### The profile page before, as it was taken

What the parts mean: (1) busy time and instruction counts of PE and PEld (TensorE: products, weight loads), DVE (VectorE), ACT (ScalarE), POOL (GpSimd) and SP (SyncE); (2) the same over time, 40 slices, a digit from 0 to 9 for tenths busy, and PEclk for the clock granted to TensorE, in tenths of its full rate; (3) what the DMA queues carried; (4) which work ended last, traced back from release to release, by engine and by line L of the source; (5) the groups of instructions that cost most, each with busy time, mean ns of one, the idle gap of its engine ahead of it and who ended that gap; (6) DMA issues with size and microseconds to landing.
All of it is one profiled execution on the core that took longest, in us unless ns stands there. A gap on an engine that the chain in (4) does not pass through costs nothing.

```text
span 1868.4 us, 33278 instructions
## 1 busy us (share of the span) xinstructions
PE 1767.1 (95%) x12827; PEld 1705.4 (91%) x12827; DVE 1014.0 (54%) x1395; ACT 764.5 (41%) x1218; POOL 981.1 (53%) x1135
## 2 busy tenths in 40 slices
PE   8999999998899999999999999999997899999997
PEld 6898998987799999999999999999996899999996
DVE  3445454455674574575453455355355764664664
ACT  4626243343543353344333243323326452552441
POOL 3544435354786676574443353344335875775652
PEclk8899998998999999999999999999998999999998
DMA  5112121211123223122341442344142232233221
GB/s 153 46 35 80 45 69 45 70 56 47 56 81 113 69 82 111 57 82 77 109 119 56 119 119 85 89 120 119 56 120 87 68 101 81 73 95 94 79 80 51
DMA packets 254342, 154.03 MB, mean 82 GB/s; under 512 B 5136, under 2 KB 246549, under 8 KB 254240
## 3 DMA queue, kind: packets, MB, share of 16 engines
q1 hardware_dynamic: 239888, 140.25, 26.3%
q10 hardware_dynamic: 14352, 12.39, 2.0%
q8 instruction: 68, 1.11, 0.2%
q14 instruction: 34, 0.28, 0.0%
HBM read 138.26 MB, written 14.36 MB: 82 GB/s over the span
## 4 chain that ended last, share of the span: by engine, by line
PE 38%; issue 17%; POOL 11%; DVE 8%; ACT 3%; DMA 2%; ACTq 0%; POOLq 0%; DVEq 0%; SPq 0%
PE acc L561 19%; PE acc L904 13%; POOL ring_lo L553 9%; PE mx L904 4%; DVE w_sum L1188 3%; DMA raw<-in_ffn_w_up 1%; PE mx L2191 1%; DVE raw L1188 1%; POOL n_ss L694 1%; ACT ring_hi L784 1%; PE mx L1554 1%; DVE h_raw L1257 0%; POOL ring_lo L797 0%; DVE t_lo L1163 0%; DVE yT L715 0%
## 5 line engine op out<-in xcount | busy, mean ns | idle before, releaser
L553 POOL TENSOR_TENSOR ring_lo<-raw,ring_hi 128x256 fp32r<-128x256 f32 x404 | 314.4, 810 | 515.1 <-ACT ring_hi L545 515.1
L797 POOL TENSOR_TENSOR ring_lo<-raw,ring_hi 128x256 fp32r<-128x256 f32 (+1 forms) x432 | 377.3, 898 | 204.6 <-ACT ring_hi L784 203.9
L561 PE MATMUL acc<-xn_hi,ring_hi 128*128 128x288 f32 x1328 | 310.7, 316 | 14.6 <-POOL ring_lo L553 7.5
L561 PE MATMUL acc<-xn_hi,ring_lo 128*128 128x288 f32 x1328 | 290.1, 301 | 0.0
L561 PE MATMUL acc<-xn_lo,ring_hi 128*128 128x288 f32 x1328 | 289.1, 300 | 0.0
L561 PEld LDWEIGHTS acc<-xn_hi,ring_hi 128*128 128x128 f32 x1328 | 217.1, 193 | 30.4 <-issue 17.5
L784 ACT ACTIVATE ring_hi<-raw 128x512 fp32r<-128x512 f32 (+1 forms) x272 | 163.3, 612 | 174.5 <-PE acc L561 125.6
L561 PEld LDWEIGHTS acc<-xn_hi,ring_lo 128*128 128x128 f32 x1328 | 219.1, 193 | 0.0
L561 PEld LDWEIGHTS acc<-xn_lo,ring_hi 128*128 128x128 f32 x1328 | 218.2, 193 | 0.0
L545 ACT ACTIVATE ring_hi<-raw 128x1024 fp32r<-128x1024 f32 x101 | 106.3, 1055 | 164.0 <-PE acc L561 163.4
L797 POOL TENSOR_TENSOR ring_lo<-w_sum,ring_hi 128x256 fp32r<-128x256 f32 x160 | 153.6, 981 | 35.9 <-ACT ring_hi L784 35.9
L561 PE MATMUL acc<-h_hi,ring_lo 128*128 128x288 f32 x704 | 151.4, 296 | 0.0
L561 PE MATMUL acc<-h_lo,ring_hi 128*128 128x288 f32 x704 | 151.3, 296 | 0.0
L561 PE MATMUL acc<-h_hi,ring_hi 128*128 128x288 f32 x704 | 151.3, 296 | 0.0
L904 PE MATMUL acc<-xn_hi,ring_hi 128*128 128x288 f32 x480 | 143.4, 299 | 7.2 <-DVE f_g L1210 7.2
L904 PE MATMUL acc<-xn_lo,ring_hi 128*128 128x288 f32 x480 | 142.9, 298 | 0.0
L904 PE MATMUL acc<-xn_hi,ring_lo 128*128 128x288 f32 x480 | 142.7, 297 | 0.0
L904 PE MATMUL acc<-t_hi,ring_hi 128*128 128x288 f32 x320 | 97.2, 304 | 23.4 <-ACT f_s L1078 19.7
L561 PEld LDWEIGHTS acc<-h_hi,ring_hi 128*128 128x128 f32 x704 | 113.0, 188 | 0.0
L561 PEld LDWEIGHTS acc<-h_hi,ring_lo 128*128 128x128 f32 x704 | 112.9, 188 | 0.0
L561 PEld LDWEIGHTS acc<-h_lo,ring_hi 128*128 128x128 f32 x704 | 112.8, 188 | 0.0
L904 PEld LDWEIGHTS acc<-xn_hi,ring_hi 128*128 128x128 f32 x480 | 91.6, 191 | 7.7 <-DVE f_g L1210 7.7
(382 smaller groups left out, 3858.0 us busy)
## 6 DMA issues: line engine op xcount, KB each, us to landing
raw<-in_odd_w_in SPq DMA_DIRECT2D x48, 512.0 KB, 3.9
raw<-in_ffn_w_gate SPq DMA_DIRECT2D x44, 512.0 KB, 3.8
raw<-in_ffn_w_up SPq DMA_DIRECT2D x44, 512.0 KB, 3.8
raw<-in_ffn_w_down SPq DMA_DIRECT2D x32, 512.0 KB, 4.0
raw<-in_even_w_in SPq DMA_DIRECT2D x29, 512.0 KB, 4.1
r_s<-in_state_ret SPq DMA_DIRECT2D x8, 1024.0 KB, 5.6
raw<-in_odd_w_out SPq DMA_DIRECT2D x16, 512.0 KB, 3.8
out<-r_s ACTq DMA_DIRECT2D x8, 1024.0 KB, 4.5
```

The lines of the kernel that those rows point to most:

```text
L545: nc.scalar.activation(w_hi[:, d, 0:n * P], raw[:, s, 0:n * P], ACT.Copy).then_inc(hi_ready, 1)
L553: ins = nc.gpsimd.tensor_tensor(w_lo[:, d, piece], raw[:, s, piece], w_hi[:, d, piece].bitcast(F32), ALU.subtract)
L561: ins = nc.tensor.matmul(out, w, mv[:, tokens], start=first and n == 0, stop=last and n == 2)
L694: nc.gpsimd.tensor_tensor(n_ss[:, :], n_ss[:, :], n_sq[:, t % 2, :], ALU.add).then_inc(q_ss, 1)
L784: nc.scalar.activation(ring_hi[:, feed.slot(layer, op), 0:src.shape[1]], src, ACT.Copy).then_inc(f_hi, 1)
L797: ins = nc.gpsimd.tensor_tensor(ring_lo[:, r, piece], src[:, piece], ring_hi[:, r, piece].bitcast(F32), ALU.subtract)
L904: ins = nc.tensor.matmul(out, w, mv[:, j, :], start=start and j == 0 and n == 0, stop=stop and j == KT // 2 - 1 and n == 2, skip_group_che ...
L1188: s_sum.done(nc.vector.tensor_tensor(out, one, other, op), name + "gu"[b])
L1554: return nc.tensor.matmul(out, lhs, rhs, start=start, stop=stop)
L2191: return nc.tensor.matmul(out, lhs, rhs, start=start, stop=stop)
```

------------------------------------

Work required =
Scan the material above. Copy each line that holds the word "subtract".

Written response =
L553: ins = nc.gpsimd.tensor_tensor(w_lo[:, d, piece], raw[:, s, piece], w_hi[:, d, piece].bitcast(F32), ALU.subtract)
L797: ins = nc.gpsimd.tensor_tensor(ring_lo[:, r, piece], src[:, piece], ring_hi[:, r, piece].bitcast(F32), ALU.subtract)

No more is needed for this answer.